# Directions
Lines of the records that hold the word "program" are to be counted; give the number and nothing more.

Dataset entries:
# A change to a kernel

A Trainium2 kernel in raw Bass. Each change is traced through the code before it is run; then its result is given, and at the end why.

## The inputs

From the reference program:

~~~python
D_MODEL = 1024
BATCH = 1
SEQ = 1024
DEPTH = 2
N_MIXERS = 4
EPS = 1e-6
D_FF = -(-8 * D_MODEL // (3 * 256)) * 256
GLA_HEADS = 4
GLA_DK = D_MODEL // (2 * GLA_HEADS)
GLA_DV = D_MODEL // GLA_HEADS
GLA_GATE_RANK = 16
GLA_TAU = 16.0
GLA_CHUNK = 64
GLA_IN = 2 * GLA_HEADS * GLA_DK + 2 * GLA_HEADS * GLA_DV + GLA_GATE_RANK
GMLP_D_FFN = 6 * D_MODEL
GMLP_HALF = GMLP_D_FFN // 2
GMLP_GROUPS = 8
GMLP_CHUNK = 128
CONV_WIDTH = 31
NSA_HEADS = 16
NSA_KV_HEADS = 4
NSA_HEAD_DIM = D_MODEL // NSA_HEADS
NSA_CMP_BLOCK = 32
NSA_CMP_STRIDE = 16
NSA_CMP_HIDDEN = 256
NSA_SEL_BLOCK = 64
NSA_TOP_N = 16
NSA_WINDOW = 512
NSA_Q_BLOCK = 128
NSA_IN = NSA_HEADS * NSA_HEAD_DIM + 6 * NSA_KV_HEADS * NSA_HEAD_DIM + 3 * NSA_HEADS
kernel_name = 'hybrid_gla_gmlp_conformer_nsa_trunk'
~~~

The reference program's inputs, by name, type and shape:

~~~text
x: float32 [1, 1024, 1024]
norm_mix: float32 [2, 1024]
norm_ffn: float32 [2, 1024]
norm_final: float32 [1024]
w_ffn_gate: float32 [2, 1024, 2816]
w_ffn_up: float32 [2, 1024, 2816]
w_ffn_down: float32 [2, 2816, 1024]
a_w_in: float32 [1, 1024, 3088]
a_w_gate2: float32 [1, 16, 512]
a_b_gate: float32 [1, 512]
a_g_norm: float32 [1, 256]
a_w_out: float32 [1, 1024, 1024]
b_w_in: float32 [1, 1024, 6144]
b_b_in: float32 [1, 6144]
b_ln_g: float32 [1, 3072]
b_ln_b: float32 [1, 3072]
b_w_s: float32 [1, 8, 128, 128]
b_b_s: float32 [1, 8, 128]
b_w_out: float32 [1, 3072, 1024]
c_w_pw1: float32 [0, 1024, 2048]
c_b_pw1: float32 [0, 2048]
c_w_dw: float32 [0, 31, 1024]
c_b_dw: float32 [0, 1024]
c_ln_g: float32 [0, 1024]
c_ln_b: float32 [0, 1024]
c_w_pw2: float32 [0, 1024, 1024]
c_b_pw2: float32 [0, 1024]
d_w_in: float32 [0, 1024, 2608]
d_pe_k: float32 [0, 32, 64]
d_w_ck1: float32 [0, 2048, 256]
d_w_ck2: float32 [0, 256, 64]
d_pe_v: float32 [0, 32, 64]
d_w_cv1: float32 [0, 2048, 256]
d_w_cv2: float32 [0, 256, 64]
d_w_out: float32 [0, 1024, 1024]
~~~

# Result for this task
2